» **EXERCISE GOAL**: Give back only the line containing "concourse.bass_interp.WorkerFailure: Worker process" and every line after it through the end of the data below, transcribed exactly.

» **INPUT MATERIAL**:

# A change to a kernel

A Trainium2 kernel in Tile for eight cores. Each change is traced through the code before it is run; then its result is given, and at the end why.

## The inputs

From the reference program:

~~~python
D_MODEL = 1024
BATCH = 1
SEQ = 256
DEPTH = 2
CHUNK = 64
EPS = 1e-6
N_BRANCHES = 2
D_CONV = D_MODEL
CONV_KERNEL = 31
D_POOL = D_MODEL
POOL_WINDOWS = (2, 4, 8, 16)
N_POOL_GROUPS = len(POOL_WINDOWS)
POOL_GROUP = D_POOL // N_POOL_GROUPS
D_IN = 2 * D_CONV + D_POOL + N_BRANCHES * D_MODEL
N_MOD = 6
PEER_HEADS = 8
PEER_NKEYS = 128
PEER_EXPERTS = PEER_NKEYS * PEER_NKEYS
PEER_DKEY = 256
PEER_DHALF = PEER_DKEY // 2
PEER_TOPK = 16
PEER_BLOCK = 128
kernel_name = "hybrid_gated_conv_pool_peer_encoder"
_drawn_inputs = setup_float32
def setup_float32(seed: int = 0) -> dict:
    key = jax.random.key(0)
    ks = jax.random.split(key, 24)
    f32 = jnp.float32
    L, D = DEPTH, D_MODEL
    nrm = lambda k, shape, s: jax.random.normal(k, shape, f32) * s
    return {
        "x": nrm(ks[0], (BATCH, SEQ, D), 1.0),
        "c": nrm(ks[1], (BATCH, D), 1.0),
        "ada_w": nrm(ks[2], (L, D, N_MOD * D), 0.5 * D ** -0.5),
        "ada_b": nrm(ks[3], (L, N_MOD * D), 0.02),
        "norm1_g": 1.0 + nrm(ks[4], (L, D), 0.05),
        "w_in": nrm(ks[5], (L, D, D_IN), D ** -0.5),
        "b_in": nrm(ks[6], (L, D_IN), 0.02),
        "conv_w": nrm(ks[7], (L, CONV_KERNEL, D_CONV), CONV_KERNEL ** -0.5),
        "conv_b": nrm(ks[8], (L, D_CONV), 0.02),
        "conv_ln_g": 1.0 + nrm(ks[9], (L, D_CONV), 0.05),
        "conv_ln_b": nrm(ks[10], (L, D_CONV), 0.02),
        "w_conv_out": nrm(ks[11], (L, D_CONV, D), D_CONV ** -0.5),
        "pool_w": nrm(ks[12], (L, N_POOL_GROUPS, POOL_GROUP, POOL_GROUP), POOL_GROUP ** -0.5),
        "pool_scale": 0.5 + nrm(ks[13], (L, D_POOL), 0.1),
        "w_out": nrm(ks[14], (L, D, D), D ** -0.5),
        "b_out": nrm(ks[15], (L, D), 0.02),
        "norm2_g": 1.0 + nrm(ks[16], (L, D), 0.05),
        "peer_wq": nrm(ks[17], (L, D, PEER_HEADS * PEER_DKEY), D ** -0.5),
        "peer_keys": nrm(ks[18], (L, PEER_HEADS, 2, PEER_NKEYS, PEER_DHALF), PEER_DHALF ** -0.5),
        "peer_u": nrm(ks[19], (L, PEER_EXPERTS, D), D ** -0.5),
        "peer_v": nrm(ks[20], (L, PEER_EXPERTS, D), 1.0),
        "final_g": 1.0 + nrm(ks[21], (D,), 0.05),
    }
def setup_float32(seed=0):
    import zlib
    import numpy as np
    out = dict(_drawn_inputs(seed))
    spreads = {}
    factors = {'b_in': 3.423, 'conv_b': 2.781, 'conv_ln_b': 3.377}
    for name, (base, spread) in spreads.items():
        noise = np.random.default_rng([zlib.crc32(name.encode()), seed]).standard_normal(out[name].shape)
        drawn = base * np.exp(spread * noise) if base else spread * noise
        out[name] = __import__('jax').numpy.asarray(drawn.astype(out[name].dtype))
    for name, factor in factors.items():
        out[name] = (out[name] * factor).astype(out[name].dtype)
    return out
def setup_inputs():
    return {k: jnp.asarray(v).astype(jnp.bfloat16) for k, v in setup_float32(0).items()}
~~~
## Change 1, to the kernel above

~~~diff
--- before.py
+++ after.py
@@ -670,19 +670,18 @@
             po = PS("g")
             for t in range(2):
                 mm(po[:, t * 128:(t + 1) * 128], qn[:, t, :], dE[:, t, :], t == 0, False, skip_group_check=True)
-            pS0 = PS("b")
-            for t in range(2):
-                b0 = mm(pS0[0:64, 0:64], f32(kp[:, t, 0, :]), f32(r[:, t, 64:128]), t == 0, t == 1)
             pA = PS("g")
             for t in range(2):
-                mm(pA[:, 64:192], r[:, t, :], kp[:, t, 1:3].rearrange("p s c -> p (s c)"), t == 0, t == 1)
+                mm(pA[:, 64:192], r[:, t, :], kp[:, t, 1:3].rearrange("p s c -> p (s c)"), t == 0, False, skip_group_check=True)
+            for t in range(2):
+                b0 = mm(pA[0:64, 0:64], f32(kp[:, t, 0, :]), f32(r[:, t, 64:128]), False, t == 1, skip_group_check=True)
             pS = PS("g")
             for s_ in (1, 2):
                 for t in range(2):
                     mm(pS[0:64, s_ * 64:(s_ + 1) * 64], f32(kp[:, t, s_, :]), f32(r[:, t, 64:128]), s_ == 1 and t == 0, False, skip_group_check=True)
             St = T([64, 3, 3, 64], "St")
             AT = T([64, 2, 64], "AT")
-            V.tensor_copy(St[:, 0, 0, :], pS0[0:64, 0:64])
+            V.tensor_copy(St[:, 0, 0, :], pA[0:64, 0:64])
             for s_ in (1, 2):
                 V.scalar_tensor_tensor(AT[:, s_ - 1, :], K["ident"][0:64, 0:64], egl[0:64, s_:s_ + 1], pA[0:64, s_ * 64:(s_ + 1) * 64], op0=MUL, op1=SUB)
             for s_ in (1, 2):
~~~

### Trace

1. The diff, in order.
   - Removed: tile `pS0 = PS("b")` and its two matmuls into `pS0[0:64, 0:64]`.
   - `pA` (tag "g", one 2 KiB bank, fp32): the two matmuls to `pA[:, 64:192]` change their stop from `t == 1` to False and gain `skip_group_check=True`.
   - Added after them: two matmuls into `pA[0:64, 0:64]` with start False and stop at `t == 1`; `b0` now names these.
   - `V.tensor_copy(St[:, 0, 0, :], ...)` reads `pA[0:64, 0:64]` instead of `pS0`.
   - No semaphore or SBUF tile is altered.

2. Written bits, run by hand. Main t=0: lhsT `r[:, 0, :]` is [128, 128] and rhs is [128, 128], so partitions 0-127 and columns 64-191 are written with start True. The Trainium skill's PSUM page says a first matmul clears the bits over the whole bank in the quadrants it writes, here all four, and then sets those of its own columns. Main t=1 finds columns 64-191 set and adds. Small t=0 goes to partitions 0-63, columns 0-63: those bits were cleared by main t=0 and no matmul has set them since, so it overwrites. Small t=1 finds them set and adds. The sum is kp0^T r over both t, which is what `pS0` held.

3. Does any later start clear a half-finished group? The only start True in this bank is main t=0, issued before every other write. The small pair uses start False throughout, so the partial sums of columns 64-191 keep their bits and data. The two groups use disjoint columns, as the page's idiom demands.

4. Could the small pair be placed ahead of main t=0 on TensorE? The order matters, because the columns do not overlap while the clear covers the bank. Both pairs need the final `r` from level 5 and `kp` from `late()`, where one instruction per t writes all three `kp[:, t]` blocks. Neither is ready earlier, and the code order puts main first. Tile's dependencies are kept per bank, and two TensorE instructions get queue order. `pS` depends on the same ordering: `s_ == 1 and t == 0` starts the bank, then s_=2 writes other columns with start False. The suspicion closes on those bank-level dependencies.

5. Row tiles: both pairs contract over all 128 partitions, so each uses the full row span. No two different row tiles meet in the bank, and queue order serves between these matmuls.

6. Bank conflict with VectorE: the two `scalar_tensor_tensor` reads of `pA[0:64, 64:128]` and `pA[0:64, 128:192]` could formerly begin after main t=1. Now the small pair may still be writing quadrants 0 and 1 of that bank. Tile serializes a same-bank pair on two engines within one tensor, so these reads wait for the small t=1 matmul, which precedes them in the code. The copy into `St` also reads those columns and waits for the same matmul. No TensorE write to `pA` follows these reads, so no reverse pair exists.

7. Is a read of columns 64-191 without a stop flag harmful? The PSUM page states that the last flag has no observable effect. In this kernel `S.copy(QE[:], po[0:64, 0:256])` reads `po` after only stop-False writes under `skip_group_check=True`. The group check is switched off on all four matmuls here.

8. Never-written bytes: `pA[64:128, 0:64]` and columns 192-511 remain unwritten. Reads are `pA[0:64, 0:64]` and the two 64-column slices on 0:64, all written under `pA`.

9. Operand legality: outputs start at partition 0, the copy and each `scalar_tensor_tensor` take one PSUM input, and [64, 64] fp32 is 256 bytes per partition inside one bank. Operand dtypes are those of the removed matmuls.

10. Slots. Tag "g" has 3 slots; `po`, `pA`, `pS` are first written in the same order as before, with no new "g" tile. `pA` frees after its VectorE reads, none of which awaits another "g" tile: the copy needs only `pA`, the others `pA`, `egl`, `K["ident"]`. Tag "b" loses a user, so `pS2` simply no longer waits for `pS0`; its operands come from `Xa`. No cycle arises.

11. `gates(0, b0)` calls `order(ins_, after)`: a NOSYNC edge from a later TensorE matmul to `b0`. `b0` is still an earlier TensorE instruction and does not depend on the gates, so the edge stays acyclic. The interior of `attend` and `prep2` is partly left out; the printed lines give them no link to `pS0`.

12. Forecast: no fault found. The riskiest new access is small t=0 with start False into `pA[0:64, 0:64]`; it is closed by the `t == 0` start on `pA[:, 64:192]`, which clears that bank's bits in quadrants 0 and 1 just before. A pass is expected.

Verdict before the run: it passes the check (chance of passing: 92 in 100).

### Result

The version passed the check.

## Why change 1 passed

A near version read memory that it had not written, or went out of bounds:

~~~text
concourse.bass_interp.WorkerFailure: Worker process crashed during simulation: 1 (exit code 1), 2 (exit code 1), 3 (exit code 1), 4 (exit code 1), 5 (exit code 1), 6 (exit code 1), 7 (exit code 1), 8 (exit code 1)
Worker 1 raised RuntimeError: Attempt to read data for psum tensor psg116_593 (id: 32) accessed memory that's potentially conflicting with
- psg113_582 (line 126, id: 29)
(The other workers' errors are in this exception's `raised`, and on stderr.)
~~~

» **ANSWER SECTION**:
concourse.bass_interp.WorkerFailure: Worker process crashed during simulation: 1 (exit code 1), 2 (exit code 1), 3 (exit code 1), 4 (exit code 1), 5 (exit code 1), 6 (exit code 1), 7 (exit code 1), 8 (exit code 1)
Worker 1 raised RuntimeError: Attempt to read data for psum tensor psg116_593 (id: 32) accessed memory that's potentially conflicting with
- psg113_582 (line 126, id: 29)
(The other workers' errors are in this exception's `raised`, and on stderr.)
~~~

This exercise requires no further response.